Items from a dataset
──────────────────────────────
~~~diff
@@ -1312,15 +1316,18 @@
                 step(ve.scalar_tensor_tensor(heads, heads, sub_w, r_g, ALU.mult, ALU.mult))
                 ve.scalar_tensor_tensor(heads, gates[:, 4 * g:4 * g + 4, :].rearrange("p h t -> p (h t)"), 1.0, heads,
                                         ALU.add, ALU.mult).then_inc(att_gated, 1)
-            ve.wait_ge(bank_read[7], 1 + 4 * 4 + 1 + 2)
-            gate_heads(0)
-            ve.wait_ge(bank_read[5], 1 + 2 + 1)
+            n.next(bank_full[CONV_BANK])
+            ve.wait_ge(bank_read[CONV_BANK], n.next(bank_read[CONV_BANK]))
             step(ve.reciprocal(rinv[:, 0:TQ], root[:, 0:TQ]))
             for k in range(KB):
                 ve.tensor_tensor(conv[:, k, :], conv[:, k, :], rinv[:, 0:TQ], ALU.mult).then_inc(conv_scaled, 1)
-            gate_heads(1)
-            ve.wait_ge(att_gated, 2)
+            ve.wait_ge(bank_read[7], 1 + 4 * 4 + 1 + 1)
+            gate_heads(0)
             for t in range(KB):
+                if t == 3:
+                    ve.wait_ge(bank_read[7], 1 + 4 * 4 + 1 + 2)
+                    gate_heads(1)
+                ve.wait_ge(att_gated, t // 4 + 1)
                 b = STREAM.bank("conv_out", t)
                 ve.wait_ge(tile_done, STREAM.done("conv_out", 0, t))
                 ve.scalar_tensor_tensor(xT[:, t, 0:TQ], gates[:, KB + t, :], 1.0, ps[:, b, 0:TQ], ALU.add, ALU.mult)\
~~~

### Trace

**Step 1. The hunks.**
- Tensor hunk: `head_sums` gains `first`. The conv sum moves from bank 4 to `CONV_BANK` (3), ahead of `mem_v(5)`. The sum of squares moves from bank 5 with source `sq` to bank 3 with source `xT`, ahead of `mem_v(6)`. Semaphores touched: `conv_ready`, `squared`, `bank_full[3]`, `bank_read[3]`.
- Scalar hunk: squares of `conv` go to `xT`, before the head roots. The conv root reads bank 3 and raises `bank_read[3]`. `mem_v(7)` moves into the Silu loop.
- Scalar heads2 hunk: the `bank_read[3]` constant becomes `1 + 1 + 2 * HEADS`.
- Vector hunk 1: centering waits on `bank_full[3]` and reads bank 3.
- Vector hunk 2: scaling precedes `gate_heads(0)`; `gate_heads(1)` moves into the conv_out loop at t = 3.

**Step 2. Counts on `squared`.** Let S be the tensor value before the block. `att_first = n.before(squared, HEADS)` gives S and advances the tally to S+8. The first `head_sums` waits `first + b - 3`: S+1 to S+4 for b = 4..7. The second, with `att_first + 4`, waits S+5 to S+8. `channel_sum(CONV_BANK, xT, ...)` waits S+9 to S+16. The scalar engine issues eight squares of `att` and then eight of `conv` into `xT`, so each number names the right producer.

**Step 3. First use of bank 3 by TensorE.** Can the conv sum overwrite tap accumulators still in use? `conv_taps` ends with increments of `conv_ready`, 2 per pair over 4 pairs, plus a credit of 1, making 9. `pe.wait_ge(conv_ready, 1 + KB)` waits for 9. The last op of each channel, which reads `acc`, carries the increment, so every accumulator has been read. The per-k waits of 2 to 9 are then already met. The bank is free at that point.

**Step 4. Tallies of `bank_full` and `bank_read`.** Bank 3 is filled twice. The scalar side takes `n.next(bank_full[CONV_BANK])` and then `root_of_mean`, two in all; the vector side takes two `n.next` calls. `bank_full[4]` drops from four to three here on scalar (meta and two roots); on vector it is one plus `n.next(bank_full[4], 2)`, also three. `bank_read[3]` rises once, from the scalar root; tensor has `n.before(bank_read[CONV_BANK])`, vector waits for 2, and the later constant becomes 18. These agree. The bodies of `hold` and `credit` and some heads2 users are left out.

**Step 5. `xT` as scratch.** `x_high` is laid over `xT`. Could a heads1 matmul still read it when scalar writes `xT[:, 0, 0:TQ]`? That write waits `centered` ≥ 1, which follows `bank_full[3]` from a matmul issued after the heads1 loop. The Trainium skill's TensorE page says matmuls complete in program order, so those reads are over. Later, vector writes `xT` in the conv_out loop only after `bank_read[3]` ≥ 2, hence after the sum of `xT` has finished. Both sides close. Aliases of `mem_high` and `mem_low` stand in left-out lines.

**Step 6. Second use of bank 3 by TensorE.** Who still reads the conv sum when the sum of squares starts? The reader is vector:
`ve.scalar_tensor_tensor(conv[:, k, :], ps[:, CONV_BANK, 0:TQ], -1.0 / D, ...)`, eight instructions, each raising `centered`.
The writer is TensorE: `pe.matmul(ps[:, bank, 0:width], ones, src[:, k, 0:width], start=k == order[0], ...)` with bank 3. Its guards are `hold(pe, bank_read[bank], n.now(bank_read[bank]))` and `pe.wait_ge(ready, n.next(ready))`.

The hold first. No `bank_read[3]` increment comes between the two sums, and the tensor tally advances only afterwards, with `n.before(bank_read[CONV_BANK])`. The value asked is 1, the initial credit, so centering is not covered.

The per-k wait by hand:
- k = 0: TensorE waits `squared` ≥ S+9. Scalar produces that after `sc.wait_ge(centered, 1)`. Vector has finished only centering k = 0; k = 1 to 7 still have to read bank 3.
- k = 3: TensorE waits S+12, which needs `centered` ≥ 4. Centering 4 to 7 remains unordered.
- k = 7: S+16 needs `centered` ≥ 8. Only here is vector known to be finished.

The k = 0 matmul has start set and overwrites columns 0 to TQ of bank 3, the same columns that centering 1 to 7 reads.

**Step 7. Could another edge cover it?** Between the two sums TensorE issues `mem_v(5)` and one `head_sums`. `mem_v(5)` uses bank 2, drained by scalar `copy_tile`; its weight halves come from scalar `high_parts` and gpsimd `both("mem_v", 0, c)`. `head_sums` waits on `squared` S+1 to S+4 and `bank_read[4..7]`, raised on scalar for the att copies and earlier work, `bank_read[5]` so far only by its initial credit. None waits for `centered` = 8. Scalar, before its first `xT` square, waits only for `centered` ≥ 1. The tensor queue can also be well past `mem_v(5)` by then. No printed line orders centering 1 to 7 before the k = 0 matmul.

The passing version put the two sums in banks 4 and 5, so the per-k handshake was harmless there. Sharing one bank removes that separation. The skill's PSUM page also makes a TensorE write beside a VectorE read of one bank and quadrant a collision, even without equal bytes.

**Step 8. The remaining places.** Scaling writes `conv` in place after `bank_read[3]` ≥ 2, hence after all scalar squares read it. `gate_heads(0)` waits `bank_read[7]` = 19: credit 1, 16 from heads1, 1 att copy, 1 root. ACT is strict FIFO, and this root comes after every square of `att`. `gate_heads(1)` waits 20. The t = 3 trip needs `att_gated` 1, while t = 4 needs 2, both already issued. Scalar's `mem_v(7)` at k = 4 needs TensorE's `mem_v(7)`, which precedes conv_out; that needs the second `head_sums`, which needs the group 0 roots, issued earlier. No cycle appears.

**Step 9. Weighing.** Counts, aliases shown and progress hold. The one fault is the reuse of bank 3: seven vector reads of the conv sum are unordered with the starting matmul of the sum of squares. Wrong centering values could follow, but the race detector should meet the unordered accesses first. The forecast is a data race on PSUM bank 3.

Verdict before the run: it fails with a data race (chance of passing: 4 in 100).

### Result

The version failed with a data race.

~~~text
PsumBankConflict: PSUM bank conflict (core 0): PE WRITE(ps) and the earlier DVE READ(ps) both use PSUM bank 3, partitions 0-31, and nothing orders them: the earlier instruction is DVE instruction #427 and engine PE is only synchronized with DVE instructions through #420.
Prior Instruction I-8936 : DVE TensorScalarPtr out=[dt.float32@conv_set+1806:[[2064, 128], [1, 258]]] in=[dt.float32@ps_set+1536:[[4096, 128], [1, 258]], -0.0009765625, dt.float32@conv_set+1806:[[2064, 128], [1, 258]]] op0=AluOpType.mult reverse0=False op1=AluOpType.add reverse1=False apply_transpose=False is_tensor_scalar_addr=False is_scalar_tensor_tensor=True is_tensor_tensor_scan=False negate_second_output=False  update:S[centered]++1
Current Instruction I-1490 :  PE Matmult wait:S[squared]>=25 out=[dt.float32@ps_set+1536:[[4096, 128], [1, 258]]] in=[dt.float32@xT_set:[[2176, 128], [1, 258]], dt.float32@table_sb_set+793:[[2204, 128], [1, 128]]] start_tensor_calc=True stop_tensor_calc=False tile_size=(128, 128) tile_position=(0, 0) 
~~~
──────────────────────────────
The word "version" occurs on some lines of the data. Give the number of those lines only.

__Answer space__.
2